▸ PROVIDED RECORDS
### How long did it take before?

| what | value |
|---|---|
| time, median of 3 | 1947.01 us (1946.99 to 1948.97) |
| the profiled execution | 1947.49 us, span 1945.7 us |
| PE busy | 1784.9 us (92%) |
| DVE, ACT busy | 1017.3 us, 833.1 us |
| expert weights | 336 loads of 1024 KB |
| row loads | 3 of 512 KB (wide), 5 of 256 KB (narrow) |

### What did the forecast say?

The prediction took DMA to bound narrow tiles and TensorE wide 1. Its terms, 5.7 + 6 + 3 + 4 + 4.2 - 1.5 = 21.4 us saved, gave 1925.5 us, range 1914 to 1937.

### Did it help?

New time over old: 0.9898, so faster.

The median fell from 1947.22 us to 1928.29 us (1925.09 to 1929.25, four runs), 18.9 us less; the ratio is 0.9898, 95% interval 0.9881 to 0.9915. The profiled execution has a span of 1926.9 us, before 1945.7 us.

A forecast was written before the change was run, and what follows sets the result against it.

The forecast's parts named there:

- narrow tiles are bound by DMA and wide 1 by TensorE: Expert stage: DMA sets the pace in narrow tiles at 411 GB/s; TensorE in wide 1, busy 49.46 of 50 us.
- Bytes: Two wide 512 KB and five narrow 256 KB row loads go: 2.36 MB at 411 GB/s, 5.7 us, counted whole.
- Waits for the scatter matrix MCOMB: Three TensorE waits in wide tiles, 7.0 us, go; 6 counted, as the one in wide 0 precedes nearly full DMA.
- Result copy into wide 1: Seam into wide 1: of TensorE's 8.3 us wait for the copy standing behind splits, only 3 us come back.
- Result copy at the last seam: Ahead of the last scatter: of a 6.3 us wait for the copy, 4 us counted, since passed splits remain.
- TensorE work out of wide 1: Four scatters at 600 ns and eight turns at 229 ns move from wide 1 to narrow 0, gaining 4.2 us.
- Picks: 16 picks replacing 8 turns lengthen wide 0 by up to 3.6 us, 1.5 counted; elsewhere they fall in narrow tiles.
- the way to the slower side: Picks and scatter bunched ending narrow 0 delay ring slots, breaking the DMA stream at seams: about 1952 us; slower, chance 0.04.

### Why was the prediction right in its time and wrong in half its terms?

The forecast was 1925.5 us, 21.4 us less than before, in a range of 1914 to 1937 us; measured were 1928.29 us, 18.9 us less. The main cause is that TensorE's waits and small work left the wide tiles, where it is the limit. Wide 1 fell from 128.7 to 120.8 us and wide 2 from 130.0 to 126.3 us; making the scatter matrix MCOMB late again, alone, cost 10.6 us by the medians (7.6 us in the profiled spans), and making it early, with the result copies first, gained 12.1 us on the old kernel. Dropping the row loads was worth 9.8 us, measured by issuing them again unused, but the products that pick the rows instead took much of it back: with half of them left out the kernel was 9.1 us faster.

▸ WHAT YOU SHOULD DO
Repeat the whole of the data verbatim, as it reads above.

▸ TASK RESULT
### How long did it take before?

| what | value |
|---|---|
| time, median of 3 | 1947.01 us (1946.99 to 1948.97) |
| the profiled execution | 1947.49 us, span 1945.7 us |
| PE busy | 1784.9 us (92%) |
| DVE, ACT busy | 1017.3 us, 833.1 us |
| expert weights | 336 loads of 1024 KB |
| row loads | 3 of 512 KB (wide), 5 of 256 KB (narrow) |

### What did the forecast say?

The prediction took DMA to bound narrow tiles and TensorE wide 1. Its terms, 5.7 + 6 + 3 + 4 + 4.2 - 1.5 = 21.4 us saved, gave 1925.5 us, range 1914 to 1937.

### Did it help?

New time over old: 0.9898, so faster.

The median fell from 1947.22 us to 1928.29 us (1925.09 to 1929.25, four runs), 18.9 us less; the ratio is 0.9898, 95% interval 0.9881 to 0.9915. The profiled execution has a span of 1926.9 us, before 1945.7 us.

A forecast was written before the change was run, and what follows sets the result against it.

The forecast's parts named there:

- narrow tiles are bound by DMA and wide 1 by TensorE: Expert stage: DMA sets the pace in narrow tiles at 411 GB/s; TensorE in wide 1, busy 49.46 of 50 us.
- Bytes: Two wide 512 KB and five narrow 256 KB row loads go: 2.36 MB at 411 GB/s, 5.7 us, counted whole.
- Waits for the scatter matrix MCOMB: Three TensorE waits in wide tiles, 7.0 us, go; 6 counted, as the one in wide 0 precedes nearly full DMA.
- Result copy into wide 1: Seam into wide 1: of TensorE's 8.3 us wait for the copy standing behind splits, only 3 us come back.
- Result copy at the last seam: Ahead of the last scatter: of a 6.3 us wait for the copy, 4 us counted, since passed splits remain.
- TensorE work out of wide 1: Four scatters at 600 ns and eight turns at 229 ns move from wide 1 to narrow 0, gaining 4.2 us.
- Picks: 16 picks replacing 8 turns lengthen wide 0 by up to 3.6 us, 1.5 counted; elsewhere they fall in narrow tiles.
- the way to the slower side: Picks and scatter bunched ending narrow 0 delay ring slots, breaking the DMA stream at seams: about 1952 us; slower, chance 0.04.

### Why was the prediction right in its time and wrong in half its terms?

The forecast was 1925.5 us, 21.4 us less than before, in a range of 1914 to 1937 us; measured were 1928.29 us, 18.9 us less. The main cause is that TensorE's waits and small work left the wide tiles, where it is the limit. Wide 1 fell from 128.7 to 120.8 us and wide 2 from 130.0 to 126.3 us; making the scatter matrix MCOMB late again, alone, cost 10.6 us by the medians (7.6 us in the profiled spans), and making it early, with the result copies first, gained 12.1 us on the old kernel. Dropping the row loads was worth 9.8 us, measured by issuing them again unused, but the products that pick the rows instead took much of it back: with half of them left out the kernel was 9.1 us faster.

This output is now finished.